WHAT THE TASK ASKS: What is needed here is a verbatim copy of the records that follow.

EXTRACTED INFORMATION:

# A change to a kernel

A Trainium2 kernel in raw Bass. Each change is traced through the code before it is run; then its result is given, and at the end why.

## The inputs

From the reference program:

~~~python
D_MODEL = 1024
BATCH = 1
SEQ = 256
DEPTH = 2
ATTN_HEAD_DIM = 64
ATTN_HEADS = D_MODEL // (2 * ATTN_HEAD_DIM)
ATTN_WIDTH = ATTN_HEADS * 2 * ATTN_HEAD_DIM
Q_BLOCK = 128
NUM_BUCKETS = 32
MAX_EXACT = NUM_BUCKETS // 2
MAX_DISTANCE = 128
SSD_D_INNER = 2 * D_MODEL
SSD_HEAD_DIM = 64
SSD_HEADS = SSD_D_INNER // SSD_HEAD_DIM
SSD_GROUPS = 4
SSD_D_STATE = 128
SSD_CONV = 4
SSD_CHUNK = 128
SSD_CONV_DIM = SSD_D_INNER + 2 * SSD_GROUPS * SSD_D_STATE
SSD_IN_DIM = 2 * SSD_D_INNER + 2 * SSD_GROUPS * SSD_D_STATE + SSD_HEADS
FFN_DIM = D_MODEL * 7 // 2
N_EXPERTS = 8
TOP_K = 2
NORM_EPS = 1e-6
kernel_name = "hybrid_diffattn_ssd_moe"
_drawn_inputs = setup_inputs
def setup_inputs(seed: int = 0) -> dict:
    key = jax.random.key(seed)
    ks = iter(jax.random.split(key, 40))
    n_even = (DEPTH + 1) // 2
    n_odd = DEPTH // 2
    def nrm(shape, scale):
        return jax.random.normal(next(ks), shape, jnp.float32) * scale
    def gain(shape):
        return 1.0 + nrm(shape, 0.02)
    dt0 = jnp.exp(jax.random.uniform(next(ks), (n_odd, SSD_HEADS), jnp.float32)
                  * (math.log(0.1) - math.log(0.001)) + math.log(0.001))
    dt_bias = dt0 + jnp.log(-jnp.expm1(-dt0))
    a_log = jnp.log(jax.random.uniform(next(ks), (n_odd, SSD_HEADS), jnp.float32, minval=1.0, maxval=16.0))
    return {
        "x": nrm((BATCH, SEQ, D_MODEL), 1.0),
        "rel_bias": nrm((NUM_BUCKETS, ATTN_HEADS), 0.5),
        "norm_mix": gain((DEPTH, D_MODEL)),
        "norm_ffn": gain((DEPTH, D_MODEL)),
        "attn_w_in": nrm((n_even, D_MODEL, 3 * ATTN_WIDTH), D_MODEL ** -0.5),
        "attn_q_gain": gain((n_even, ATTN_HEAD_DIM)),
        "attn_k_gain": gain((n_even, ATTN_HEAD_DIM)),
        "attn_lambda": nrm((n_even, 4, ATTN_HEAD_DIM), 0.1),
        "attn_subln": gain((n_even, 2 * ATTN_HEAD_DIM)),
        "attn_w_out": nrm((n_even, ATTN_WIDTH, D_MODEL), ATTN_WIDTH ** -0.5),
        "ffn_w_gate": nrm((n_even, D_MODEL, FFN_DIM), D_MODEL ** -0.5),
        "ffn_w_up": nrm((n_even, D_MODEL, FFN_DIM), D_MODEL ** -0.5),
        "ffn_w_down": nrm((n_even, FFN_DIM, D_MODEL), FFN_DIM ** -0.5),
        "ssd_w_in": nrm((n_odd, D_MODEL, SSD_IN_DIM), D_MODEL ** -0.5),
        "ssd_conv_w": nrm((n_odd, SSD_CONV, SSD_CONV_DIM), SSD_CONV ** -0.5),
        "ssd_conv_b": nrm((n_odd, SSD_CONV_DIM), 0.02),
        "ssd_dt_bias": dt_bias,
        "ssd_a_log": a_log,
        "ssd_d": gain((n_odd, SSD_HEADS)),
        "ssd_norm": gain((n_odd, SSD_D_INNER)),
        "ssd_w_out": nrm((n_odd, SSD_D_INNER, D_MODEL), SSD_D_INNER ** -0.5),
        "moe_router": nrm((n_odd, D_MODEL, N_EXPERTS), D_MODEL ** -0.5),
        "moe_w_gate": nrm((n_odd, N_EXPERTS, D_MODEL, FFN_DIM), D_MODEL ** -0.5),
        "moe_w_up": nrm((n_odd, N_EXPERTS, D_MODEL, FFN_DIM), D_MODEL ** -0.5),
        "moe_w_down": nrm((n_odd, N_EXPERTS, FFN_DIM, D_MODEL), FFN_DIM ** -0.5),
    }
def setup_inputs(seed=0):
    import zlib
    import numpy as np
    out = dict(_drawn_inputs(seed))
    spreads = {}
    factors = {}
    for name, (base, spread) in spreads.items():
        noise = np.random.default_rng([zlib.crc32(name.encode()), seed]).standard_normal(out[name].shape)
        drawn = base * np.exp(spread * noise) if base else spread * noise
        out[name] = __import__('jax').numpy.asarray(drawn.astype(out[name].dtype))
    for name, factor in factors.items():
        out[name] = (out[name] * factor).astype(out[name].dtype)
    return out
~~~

RESPONSE:
# A change to a kernel

A Trainium2 kernel in raw Bass. Each change is traced through the code before it is run; then its result is given, and at the end why.

## The inputs

From the reference program:

~~~python
D_MODEL = 1024
BATCH = 1
SEQ = 256
DEPTH = 2
ATTN_HEAD_DIM = 64
ATTN_HEADS = D_MODEL // (2 * ATTN_HEAD_DIM)
ATTN_WIDTH = ATTN_HEADS * 2 * ATTN_HEAD_DIM
Q_BLOCK = 128
NUM_BUCKETS = 32
MAX_EXACT = NUM_BUCKETS // 2
MAX_DISTANCE = 128
SSD_D_INNER = 2 * D_MODEL
SSD_HEAD_DIM = 64
SSD_HEADS = SSD_D_INNER // SSD_HEAD_DIM
SSD_GROUPS = 4
SSD_D_STATE = 128
SSD_CONV = 4
SSD_CHUNK = 128
SSD_CONV_DIM = SSD_D_INNER + 2 * SSD_GROUPS * SSD_D_STATE
SSD_IN_DIM = 2 * SSD_D_INNER + 2 * SSD_GROUPS * SSD_D_STATE + SSD_HEADS
FFN_DIM = D_MODEL * 7 // 2
N_EXPERTS = 8
TOP_K = 2
NORM_EPS = 1e-6
kernel_name = "hybrid_diffattn_ssd_moe"
_drawn_inputs = setup_inputs
def setup_inputs(seed: int = 0) -> dict:
    key = jax.random.key(seed)
    ks = iter(jax.random.split(key, 40))
    n_even = (DEPTH + 1) // 2
    n_odd = DEPTH // 2
    def nrm(shape, scale):
        return jax.random.normal(next(ks), shape, jnp.float32) * scale
    def gain(shape):
        return 1.0 + nrm(shape, 0.02)
    dt0 = jnp.exp(jax.random.uniform(next(ks), (n_odd, SSD_HEADS), jnp.float32)
                  * (math.log(0.1) - math.log(0.001)) + math.log(0.001))
    dt_bias = dt0 + jnp.log(-jnp.expm1(-dt0))
    a_log = jnp.log(jax.random.uniform(next(ks), (n_odd, SSD_HEADS), jnp.float32, minval=1.0, maxval=16.0))
    return {
        "x": nrm((BATCH, SEQ, D_MODEL), 1.0),
        "rel_bias": nrm((NUM_BUCKETS, ATTN_HEADS), 0.5),
        "norm_mix": gain((DEPTH, D_MODEL)),
        "norm_ffn": gain((DEPTH, D_MODEL)),
        "attn_w_in": nrm((n_even, D_MODEL, 3 * ATTN_WIDTH), D_MODEL ** -0.5),
        "attn_q_gain": gain((n_even, ATTN_HEAD_DIM)),
        "attn_k_gain": gain((n_even, ATTN_HEAD_DIM)),
        "attn_lambda": nrm((n_even, 4, ATTN_HEAD_DIM), 0.1),
        "attn_subln": gain((n_even, 2 * ATTN_HEAD_DIM)),
        "attn_w_out": nrm((n_even, ATTN_WIDTH, D_MODEL), ATTN_WIDTH ** -0.5),
        "ffn_w_gate": nrm((n_even, D_MODEL, FFN_DIM), D_MODEL ** -0.5),
        "ffn_w_up": nrm((n_even, D_MODEL, FFN_DIM), D_MODEL ** -0.5),
        "ffn_w_down": nrm((n_even, FFN_DIM, D_MODEL), FFN_DIM ** -0.5),
        "ssd_w_in": nrm((n_odd, D_MODEL, SSD_IN_DIM), D_MODEL ** -0.5),
        "ssd_conv_w": nrm((n_odd, SSD_CONV, SSD_CONV_DIM), SSD_CONV ** -0.5),
        "ssd_conv_b": nrm((n_odd, SSD_CONV_DIM), 0.02),
        "ssd_dt_bias": dt_bias,
        "ssd_a_log": a_log,
        "ssd_d": gain((n_odd, SSD_HEADS)),
        "ssd_norm": gain((n_odd, SSD_D_INNER)),
        "ssd_w_out": nrm((n_odd, SSD_D_INNER, D_MODEL), SSD_D_INNER ** -0.5),
        "moe_router": nrm((n_odd, D_MODEL, N_EXPERTS), D_MODEL ** -0.5),
        "moe_w_gate": nrm((n_odd, N_EXPERTS, D_MODEL, FFN_DIM), D_MODEL ** -0.5),
        "moe_w_up": nrm((n_odd, N_EXPERTS, D_MODEL, FFN_DIM), D_MODEL ** -0.5),
        "moe_w_down": nrm((n_odd, N_EXPERTS, FFN_DIM, D_MODEL), FFN_DIM ** -0.5),
    }
def setup_inputs(seed=0):
    import zlib
    import numpy as np
    out = dict(_drawn_inputs(seed))
    spreads = {}
    factors = {}
    for name, (base, spread) in spreads.items():
        noise = np.random.default_rng([zlib.crc32(name.encode()), seed]).standard_normal(out[name].shape)
        drawn = base * np.exp(spread * noise) if base else spread * noise
        out[name] = __import__('jax').numpy.asarray(drawn.astype(out[name].dtype))
    for name, factor in factors.items():
        out[name] = (out[name] * factor).astype(out[name].dtype)
    return out
~~~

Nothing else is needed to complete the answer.